**Problem:** Go through the lines below and copy each one that holds the string "qsts".

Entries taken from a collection
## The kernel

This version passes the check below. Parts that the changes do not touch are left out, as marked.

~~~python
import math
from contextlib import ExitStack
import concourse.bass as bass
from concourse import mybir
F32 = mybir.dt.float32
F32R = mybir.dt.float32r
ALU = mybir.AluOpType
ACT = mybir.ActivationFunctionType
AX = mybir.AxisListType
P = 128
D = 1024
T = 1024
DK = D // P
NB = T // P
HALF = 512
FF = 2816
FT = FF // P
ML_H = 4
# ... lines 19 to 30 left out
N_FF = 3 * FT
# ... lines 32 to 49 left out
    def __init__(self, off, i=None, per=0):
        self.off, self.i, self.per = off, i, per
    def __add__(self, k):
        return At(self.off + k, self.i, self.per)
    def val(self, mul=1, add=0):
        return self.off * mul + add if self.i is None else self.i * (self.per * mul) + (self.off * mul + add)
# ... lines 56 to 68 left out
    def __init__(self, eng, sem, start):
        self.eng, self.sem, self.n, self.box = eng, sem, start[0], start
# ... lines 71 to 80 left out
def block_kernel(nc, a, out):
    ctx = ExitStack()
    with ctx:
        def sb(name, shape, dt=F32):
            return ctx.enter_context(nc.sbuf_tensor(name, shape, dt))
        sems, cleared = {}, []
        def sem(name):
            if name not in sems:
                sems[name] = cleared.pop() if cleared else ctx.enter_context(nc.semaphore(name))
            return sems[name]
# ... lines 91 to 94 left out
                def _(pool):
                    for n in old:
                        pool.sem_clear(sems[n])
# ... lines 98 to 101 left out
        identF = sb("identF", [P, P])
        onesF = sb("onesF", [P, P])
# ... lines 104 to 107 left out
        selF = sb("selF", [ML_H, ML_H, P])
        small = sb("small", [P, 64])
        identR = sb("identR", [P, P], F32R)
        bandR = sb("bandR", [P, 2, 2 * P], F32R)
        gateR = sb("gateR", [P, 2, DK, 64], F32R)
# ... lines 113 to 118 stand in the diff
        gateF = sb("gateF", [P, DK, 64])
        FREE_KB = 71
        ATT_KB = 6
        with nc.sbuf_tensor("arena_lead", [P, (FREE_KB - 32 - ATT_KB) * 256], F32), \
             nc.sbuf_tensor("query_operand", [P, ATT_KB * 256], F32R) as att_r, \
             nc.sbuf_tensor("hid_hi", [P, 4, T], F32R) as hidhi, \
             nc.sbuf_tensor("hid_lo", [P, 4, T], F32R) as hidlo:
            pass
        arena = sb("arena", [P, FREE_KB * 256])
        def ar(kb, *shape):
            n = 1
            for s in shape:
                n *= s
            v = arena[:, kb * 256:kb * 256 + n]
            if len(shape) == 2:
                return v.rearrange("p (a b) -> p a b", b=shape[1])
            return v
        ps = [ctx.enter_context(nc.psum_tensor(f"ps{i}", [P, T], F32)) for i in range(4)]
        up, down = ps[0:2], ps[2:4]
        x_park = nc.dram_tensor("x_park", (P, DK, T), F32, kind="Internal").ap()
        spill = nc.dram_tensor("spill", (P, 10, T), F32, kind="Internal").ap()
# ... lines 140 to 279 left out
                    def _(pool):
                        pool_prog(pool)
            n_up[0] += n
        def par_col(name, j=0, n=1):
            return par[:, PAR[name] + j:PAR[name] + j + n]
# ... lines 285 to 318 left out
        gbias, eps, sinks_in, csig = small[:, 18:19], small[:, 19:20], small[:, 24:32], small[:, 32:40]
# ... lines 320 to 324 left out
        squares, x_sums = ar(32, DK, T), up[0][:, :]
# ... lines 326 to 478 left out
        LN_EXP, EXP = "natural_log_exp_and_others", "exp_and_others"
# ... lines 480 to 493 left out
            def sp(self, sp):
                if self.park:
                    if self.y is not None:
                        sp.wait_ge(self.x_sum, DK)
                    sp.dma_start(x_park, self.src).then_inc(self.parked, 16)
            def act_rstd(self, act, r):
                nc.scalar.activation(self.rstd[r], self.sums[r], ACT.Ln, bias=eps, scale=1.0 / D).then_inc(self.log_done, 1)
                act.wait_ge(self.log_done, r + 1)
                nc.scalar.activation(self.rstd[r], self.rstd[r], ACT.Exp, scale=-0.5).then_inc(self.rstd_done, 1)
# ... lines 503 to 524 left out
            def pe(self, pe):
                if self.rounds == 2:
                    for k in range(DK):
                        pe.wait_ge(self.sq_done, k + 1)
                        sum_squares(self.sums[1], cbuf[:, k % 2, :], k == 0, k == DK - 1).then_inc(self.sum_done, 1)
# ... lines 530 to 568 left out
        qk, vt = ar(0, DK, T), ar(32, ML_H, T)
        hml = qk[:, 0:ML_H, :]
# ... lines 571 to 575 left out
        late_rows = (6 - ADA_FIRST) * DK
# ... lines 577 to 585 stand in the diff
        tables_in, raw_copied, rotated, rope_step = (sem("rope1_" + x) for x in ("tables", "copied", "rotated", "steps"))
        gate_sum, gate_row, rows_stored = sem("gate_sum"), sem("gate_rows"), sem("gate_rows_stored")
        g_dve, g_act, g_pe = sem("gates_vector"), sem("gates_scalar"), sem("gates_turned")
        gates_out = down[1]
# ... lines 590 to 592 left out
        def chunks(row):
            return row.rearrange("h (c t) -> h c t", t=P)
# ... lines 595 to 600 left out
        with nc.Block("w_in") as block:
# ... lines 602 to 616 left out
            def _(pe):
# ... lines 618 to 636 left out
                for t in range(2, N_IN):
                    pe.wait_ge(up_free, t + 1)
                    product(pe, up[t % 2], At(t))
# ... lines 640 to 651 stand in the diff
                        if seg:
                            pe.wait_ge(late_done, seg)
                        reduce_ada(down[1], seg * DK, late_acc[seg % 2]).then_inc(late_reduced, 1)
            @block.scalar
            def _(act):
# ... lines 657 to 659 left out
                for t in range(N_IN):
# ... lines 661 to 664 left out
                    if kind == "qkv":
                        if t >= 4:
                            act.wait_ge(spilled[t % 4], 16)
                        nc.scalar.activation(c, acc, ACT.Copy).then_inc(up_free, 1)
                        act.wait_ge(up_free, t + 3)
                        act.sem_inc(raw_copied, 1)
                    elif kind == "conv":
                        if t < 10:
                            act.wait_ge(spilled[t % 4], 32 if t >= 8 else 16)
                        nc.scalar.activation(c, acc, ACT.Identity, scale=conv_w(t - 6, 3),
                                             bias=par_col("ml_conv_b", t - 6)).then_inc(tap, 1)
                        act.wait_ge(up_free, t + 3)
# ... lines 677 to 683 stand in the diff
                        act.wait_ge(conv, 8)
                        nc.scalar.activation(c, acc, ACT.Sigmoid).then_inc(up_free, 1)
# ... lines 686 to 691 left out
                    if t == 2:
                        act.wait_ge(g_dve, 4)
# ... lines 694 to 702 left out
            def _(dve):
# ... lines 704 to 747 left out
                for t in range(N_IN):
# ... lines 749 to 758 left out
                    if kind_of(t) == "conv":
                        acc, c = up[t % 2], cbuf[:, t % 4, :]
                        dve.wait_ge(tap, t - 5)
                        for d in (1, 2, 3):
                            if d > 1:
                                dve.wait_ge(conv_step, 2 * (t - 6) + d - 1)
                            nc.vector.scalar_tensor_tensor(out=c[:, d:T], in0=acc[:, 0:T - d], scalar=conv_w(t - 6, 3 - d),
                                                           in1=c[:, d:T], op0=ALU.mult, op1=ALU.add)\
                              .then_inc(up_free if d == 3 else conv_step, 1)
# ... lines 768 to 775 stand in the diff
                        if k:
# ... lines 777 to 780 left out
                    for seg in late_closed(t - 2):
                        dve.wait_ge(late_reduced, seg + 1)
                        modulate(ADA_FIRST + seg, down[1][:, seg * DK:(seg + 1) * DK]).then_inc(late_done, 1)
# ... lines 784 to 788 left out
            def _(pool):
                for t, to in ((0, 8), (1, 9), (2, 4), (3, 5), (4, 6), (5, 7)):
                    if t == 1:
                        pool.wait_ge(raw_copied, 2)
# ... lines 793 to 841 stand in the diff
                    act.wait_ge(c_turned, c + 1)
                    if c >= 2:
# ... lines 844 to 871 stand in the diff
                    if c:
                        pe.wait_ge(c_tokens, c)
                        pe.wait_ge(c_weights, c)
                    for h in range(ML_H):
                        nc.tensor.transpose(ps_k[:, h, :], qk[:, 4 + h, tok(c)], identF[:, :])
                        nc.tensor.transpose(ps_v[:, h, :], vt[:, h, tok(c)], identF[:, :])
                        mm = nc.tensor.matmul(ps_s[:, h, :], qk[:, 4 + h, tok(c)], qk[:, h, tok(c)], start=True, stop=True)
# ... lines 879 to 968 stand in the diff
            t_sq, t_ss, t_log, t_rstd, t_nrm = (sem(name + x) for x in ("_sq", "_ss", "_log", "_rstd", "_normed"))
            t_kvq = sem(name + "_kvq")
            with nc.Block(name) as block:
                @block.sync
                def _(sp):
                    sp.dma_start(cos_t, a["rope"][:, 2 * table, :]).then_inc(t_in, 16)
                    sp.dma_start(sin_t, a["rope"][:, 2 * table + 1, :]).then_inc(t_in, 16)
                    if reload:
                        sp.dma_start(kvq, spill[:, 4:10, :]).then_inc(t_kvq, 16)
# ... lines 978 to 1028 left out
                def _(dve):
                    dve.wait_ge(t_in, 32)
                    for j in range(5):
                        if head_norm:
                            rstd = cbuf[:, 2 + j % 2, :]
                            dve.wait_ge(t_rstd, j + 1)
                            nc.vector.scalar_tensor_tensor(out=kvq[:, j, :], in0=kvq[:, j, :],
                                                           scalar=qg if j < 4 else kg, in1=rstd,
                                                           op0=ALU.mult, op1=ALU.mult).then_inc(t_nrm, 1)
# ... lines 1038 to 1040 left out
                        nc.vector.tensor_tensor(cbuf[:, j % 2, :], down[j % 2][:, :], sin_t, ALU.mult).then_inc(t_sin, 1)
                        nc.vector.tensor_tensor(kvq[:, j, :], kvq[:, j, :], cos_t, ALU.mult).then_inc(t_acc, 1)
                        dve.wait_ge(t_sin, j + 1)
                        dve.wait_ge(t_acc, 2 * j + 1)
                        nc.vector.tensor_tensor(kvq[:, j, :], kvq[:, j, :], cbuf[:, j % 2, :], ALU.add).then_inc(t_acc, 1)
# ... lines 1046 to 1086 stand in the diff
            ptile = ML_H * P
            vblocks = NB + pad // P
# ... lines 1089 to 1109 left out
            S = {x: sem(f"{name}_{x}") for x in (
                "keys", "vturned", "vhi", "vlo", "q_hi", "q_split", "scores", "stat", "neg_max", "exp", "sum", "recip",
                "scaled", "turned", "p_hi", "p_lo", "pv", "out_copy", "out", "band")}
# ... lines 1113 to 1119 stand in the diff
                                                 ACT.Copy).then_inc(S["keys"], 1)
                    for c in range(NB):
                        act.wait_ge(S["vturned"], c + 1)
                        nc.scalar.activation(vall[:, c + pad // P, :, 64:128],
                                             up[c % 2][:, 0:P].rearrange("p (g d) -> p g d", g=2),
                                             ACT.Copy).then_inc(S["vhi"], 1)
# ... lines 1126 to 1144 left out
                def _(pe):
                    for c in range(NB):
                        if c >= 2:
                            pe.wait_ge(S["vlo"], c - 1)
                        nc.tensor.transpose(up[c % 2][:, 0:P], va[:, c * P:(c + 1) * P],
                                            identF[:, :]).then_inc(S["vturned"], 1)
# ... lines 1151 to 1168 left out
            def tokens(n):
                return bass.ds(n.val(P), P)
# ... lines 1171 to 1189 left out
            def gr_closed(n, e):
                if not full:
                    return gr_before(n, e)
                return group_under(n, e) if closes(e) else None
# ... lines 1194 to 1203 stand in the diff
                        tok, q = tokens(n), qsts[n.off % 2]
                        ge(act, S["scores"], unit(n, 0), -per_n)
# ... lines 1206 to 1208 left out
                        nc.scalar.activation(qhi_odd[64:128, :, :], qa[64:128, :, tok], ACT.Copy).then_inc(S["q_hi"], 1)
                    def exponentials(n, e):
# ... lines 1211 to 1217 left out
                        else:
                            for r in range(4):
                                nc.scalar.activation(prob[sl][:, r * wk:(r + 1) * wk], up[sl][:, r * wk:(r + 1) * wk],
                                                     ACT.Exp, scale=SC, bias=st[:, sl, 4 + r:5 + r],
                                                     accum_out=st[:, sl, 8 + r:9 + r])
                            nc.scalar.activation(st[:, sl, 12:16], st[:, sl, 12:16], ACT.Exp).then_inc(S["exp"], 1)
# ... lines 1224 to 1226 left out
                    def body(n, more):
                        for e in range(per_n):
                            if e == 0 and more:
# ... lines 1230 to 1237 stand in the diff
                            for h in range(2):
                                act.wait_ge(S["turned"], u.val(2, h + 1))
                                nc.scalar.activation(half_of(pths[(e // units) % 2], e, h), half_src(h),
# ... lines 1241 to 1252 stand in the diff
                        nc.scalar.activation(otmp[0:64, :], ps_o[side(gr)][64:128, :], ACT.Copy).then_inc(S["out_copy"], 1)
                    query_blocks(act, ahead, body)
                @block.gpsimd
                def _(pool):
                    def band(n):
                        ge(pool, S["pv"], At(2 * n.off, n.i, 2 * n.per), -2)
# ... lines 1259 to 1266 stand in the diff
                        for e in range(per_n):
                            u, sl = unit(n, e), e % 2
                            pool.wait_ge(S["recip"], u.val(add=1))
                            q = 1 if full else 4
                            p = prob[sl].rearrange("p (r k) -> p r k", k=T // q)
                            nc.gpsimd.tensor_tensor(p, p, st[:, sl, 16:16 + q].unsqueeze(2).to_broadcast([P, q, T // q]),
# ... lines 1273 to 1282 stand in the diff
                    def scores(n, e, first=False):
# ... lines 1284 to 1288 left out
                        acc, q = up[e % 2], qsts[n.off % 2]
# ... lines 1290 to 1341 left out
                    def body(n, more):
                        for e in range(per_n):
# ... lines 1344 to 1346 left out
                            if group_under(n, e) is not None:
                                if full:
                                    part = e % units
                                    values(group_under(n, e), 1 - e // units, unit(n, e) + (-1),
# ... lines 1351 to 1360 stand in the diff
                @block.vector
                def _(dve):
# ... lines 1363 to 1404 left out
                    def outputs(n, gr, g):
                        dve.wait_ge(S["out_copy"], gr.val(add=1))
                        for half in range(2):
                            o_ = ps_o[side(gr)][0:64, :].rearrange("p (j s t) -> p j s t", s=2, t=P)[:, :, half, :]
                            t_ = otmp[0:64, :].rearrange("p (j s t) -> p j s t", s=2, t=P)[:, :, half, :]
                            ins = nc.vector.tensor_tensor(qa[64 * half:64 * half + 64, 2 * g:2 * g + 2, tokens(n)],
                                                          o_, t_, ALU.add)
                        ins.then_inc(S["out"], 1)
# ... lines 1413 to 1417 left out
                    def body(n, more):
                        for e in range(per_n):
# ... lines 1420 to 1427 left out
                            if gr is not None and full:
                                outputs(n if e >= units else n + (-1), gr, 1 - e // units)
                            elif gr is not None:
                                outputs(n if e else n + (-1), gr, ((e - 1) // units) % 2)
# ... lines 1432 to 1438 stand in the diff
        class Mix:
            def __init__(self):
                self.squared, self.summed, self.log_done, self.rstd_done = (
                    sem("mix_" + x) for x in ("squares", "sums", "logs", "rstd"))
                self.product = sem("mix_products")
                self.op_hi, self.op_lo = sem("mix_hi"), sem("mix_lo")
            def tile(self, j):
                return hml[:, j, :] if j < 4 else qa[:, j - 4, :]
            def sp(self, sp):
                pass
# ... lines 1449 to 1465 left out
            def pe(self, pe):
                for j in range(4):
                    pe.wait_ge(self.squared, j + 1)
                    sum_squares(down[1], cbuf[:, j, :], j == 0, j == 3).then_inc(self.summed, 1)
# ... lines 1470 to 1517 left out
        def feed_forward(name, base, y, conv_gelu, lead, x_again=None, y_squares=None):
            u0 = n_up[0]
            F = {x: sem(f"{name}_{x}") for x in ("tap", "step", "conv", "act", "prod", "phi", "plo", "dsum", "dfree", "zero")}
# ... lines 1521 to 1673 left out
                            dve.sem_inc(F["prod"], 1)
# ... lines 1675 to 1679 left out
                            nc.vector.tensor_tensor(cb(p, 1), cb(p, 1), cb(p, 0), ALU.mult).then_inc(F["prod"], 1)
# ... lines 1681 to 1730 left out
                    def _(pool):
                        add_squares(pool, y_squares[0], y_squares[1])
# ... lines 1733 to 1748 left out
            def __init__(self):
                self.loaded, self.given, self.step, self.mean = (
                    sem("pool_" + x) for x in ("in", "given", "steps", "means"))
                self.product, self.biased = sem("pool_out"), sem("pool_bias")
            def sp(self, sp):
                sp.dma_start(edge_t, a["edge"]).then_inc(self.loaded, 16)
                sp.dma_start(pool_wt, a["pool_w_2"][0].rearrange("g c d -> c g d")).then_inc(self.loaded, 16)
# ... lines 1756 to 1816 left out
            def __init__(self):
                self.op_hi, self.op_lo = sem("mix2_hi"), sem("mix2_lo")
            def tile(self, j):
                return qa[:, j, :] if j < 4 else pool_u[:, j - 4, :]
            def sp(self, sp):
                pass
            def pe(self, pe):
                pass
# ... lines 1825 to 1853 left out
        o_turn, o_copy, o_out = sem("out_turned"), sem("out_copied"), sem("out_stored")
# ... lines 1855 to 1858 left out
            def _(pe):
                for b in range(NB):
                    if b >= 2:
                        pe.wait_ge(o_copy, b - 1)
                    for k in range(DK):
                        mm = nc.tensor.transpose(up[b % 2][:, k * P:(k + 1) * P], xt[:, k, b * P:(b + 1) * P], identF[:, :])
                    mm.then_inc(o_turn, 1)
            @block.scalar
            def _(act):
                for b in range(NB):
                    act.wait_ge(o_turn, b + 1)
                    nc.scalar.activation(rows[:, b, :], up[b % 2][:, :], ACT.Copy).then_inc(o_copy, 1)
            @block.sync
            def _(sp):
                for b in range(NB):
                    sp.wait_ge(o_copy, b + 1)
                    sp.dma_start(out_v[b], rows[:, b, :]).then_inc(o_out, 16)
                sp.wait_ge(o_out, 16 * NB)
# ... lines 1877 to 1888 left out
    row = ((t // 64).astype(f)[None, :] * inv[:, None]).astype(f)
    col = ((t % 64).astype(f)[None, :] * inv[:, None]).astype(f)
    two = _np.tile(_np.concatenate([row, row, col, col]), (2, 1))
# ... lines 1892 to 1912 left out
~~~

**Answer space:**
                        tok, q = tokens(n), qsts[n.off % 2]
                        acc, q = up[e % 2], qsts[n.off % 2]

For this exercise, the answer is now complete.